Start of DATASET RECORDS
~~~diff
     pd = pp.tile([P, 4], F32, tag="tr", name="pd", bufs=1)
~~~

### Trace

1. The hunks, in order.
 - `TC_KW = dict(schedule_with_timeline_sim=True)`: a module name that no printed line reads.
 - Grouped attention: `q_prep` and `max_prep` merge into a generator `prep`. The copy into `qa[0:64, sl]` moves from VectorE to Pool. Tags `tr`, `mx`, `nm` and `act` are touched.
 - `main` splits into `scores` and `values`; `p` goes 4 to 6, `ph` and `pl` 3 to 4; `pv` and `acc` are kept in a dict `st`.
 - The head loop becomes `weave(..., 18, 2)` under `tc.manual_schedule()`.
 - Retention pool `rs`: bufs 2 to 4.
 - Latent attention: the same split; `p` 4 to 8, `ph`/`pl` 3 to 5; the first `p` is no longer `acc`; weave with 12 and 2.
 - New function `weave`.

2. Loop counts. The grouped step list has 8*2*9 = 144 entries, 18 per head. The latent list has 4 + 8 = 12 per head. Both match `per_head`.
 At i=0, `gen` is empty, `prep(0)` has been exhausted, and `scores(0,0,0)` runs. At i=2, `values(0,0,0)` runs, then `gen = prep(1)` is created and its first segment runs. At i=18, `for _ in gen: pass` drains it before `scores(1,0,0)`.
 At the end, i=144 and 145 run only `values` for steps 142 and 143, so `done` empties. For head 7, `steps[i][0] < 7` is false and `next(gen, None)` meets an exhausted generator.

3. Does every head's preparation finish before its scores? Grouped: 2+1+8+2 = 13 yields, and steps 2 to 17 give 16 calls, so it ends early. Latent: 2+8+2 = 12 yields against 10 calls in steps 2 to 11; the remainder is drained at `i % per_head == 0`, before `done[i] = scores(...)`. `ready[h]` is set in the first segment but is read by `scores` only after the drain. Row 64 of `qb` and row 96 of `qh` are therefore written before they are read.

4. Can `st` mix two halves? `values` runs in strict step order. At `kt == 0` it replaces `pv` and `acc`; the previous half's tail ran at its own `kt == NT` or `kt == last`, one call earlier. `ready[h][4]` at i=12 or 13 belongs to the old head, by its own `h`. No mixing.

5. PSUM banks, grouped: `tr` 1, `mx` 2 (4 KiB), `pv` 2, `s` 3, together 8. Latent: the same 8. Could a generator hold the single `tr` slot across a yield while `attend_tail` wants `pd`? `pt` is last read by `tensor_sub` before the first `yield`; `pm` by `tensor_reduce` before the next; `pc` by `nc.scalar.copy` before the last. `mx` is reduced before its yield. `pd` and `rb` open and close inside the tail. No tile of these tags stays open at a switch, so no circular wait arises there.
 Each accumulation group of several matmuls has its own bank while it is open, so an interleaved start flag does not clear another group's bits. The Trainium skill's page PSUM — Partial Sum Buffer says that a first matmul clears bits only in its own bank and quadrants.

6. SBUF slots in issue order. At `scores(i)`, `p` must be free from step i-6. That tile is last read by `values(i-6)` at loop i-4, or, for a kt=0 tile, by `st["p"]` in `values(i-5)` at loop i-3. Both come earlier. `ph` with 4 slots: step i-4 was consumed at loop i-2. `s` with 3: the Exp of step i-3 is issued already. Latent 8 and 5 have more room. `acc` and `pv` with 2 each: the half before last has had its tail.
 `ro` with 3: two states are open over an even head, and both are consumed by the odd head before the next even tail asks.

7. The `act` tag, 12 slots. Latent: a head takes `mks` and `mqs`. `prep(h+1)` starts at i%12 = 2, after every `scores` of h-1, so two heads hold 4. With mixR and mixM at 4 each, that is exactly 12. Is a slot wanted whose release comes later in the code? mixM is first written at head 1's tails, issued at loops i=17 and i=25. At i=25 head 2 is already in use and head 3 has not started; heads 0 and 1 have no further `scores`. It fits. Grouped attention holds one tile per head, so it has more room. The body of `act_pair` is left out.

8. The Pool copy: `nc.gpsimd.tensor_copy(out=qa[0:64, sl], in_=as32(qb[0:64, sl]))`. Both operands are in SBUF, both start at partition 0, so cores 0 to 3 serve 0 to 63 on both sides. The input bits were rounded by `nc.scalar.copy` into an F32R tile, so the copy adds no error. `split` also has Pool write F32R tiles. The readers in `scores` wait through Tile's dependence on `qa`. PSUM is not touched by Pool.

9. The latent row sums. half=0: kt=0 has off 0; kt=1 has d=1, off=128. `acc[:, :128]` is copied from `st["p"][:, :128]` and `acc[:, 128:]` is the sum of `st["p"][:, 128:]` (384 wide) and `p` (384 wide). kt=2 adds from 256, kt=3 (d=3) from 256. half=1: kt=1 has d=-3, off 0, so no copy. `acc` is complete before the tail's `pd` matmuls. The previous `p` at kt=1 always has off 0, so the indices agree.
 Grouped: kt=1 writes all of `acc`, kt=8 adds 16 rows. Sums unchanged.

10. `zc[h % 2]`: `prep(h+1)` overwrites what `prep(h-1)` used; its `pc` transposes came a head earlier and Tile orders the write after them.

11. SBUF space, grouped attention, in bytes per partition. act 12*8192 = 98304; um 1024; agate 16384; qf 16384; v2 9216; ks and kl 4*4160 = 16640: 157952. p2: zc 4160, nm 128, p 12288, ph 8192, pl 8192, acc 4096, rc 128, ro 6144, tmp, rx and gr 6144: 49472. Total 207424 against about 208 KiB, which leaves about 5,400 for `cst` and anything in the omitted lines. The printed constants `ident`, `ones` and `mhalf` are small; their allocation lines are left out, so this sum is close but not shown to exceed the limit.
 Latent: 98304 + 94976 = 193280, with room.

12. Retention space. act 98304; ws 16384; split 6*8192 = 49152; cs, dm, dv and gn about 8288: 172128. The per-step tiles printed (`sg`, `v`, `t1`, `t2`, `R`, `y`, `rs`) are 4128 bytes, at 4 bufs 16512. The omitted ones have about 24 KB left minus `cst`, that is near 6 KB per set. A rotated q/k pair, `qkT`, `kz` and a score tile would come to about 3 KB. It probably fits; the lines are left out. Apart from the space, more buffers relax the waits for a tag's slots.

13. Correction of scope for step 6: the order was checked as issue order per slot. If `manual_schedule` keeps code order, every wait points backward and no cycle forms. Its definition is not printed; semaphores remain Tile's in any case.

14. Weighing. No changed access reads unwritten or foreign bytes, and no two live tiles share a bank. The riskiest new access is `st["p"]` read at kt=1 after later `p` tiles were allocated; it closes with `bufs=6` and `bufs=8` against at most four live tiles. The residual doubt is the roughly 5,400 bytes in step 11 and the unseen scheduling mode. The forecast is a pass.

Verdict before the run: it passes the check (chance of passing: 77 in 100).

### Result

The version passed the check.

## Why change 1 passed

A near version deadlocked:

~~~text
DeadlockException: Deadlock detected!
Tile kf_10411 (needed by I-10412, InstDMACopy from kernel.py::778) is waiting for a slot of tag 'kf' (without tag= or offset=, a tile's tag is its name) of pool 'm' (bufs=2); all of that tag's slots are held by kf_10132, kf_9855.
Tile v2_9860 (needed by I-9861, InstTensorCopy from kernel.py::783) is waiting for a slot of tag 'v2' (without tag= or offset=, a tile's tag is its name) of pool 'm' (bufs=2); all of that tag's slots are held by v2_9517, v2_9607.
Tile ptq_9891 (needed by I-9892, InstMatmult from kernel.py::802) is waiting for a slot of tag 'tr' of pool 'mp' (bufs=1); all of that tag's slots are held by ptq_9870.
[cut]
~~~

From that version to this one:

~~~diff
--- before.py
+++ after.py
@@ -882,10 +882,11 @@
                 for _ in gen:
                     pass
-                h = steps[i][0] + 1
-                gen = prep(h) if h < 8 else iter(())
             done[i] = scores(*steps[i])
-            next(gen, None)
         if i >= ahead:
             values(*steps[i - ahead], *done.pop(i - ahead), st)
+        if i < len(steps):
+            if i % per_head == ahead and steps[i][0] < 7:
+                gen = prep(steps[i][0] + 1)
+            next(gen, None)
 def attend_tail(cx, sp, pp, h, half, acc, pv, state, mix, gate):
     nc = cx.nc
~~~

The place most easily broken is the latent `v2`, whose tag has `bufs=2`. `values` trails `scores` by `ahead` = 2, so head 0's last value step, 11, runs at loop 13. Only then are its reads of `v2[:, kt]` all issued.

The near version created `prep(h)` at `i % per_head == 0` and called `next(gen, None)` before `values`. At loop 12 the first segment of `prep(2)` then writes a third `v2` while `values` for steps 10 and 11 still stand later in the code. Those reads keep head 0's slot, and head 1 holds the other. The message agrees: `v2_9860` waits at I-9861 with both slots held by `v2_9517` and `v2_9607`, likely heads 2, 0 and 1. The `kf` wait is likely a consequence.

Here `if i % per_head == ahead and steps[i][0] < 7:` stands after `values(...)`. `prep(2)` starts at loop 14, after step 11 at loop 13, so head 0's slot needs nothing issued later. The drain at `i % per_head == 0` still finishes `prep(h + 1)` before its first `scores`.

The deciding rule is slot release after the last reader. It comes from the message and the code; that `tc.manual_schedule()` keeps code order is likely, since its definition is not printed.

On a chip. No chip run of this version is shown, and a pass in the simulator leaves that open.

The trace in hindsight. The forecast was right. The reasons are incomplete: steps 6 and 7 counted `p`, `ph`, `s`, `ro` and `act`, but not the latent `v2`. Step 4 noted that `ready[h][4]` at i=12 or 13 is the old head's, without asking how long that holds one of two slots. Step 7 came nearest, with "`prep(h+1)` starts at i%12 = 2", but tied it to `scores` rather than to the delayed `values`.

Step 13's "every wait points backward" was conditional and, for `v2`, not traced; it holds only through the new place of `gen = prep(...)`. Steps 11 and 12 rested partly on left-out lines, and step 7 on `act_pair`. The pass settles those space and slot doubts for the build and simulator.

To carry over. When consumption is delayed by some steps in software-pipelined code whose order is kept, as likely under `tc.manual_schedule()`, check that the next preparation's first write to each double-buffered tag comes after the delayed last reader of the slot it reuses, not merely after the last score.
End of DATASET RECORDS
WHAT YOU NEED TO DO:
Copy, exactly and only, the lines above that begin with the one containing "is left out." and finish with the one containing "8. The Pool".

PROBLEM SOLUTION:
7. The `act` tag, 12 slots. Latent: a head takes `mks` and `mqs`. `prep(h+1)` starts at i%12 = 2, after every `scores` of h-1, so two heads hold 4. With mixR and mixM at 4 each, that is exactly 12. Is a slot wanted whose release comes later in the code? mixM is first written at head 1's tails, issued at loops i=17 and i=25. At i=25 head 2 is already in use and head 3 has not started; heads 0 and 1 have no further `scores`. It fits. Grouped attention holds one tile per head, so it has more room. The body of `act_pair` is left out.

8. The Pool copy: `nc.gpsimd.tensor_copy(out=qa[0:64, sl], in_=as32(qb[0:64, sl]))`. Both operands are in SBUF, both start at partition 0, so cores 0 to 3 serve 0 to 63 on both sides. The input bits were rounded by `nc.scalar.copy` into an F32R tile, so the copy adds no error. `split` also has Pool write F32R tiles. The readers in `scores` wait through Tile's dependence on `qa`. PSUM is not touched by Pool.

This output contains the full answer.